■ **THE PROBLEM**:
Scan the listing for the word "transpose" and report every line that contains it.

■ **SOURCE RECORDS**:
......

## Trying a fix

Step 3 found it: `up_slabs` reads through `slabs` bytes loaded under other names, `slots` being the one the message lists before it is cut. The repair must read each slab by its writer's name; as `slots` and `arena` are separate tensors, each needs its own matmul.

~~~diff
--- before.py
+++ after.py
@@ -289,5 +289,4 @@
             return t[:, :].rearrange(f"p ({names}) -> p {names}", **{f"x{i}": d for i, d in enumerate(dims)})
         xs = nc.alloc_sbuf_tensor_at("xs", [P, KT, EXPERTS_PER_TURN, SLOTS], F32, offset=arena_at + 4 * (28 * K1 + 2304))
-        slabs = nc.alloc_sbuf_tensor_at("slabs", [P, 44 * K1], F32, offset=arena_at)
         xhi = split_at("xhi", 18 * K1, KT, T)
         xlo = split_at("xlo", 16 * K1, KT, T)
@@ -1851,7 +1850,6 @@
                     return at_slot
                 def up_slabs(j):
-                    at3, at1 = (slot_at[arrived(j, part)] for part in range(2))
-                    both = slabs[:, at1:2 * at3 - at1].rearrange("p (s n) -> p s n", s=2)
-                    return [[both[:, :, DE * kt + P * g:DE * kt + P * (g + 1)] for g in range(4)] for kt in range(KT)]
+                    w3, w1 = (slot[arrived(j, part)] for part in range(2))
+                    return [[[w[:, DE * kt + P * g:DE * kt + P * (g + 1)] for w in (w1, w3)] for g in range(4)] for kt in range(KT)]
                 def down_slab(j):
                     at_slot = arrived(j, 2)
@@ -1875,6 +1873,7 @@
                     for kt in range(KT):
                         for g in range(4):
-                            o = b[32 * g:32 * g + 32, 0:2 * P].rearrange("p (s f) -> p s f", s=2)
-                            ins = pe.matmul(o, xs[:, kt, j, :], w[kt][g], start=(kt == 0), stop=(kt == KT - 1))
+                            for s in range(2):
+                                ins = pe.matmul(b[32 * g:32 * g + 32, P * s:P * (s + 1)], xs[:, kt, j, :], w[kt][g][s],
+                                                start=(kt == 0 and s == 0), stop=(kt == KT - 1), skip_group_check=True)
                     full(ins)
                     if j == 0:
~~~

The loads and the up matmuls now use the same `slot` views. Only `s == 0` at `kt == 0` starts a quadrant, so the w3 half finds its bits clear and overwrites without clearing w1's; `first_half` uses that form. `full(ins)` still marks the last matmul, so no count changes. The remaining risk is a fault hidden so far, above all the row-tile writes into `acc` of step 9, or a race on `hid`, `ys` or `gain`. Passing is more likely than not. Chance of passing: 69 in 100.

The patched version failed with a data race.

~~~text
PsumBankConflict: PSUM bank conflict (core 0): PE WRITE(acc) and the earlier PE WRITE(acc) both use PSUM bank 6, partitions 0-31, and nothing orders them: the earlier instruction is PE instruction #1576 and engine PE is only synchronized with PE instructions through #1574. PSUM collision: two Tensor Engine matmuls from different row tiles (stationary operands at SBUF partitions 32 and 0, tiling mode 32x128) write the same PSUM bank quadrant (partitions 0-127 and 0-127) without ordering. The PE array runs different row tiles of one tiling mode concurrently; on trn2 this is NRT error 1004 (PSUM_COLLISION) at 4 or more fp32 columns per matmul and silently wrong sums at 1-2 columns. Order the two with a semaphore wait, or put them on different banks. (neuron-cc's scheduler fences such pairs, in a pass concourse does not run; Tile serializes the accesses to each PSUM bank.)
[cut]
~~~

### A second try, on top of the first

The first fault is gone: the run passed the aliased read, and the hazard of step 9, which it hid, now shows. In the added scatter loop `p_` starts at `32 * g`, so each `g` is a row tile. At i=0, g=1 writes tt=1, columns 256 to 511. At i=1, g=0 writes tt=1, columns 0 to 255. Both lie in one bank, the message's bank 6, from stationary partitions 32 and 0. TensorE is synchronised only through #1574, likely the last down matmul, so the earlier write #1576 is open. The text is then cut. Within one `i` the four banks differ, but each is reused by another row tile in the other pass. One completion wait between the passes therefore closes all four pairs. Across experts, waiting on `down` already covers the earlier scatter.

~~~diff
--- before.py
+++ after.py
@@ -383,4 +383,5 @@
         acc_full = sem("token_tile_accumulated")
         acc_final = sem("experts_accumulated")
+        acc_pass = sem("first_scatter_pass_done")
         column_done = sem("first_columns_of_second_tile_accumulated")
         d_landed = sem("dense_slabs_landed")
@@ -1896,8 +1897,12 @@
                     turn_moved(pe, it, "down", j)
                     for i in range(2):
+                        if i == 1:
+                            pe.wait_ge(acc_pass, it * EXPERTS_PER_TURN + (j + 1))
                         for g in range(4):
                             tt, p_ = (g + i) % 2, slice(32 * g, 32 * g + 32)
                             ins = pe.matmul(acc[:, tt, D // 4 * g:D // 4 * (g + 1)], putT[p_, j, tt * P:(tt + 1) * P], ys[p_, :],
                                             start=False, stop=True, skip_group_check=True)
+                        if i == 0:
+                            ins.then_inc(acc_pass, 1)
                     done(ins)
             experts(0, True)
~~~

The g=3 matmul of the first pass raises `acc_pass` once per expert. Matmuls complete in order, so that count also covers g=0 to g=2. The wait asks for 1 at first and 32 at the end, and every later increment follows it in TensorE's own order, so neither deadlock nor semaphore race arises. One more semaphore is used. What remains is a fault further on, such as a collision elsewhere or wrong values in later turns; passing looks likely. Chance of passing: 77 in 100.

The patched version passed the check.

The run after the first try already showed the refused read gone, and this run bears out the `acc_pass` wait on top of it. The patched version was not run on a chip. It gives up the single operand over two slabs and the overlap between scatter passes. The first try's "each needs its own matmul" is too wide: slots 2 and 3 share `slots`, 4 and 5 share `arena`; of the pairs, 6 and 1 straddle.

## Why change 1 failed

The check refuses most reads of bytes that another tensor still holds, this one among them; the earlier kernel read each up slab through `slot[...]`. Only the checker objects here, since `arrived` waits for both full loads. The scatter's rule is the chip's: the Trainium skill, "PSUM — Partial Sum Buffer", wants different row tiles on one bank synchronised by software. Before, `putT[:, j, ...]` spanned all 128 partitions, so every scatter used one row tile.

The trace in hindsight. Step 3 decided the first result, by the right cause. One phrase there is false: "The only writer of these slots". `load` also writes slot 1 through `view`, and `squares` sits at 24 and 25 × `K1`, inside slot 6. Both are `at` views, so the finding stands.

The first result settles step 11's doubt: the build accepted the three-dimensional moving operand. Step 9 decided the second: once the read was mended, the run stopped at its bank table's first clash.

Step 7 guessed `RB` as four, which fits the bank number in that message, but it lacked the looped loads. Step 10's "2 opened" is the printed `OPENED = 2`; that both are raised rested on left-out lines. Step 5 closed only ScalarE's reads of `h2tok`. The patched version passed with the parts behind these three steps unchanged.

......

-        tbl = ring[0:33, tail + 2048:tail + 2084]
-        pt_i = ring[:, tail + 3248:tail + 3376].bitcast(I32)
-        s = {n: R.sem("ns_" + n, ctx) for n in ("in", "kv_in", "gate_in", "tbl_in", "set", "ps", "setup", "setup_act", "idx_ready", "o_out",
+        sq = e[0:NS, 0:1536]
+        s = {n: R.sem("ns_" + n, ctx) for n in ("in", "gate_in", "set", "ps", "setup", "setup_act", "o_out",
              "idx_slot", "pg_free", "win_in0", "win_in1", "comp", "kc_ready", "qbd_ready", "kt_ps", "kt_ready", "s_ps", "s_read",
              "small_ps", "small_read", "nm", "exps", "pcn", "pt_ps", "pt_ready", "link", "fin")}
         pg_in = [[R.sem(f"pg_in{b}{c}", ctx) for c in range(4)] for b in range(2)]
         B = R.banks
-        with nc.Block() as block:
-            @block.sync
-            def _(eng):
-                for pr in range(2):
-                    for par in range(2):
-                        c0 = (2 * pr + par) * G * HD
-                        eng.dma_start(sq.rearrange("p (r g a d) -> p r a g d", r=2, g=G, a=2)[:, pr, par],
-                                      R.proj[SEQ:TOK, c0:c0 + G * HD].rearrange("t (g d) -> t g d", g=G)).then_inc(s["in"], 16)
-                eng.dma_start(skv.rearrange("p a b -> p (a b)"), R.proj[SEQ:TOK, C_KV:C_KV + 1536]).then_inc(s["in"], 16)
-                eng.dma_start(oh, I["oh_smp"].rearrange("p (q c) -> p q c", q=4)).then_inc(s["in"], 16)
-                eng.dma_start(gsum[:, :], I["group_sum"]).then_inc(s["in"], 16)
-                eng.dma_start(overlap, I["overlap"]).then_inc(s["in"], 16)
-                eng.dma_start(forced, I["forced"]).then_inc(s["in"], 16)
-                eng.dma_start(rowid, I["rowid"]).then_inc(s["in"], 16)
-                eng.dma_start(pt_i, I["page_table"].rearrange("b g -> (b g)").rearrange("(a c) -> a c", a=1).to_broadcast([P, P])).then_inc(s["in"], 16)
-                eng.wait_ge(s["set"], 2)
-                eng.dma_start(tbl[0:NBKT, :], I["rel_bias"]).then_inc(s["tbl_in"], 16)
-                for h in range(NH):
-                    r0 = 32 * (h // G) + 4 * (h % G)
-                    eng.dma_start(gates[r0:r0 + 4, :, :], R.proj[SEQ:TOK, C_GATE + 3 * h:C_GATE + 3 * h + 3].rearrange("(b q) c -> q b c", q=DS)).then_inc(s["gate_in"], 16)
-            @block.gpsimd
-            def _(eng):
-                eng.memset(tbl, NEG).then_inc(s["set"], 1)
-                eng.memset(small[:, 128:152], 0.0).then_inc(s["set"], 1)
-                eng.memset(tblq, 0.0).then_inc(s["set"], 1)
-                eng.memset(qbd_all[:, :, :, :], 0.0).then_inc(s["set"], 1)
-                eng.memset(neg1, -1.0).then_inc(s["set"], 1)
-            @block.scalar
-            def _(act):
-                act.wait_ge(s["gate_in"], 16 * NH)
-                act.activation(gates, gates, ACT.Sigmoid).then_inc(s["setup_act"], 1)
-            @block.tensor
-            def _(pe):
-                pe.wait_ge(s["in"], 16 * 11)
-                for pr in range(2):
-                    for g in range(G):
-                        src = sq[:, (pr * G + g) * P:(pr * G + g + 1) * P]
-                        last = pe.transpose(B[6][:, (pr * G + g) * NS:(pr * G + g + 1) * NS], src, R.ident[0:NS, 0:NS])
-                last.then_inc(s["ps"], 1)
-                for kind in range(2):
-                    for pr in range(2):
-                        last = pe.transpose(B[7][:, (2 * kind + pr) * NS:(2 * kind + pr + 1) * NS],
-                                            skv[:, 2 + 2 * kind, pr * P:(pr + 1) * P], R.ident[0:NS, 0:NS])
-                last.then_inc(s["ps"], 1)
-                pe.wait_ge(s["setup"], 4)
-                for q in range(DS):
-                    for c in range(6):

......

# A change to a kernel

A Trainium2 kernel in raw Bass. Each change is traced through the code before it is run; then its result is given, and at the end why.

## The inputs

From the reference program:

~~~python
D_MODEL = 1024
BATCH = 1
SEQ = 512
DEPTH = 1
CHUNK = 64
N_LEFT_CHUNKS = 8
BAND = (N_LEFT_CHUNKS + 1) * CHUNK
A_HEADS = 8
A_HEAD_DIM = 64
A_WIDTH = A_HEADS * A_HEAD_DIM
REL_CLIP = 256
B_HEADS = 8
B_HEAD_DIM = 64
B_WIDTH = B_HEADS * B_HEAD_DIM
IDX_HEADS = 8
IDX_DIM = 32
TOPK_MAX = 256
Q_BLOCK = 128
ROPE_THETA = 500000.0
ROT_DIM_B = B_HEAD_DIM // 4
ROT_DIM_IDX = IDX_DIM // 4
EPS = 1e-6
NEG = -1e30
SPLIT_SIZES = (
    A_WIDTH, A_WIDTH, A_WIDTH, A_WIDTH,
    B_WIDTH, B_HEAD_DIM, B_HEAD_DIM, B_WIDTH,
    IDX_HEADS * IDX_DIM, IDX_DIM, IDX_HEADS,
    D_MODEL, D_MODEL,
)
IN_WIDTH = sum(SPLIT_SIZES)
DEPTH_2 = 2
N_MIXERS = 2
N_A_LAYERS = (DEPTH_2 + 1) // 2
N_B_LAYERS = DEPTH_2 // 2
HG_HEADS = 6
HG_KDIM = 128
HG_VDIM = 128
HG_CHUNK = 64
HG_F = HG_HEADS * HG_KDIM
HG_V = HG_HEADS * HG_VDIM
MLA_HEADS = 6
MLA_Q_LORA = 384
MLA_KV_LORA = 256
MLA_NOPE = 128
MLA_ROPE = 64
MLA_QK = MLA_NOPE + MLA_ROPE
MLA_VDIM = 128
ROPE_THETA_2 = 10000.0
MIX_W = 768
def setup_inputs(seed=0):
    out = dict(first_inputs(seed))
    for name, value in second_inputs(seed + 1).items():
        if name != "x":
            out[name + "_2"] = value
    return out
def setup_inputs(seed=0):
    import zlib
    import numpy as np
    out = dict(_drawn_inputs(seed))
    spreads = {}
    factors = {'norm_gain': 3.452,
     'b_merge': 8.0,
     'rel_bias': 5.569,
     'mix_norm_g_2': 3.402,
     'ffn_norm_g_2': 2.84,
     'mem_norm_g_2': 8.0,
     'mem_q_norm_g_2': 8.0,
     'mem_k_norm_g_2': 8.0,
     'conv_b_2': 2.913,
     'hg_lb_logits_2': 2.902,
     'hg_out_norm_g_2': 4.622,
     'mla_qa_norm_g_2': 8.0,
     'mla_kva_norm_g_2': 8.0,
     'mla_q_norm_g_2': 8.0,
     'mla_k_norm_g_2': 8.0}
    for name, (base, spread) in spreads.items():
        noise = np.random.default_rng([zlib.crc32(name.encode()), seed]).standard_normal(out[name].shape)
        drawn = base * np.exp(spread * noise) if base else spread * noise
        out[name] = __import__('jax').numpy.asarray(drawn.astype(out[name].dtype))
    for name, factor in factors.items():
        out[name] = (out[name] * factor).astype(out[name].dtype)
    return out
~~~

......

■ **WORKED SOLUTION**:
-                        last = pe.transpose(B[6][:, (pr * G + g) * NS:(pr * G + g + 1) * NS], src, R.ident[0:NS, 0:NS])
-                        last = pe.transpose(B[7][:, (2 * kind + pr) * NS:(2 * kind + pr + 1) * NS],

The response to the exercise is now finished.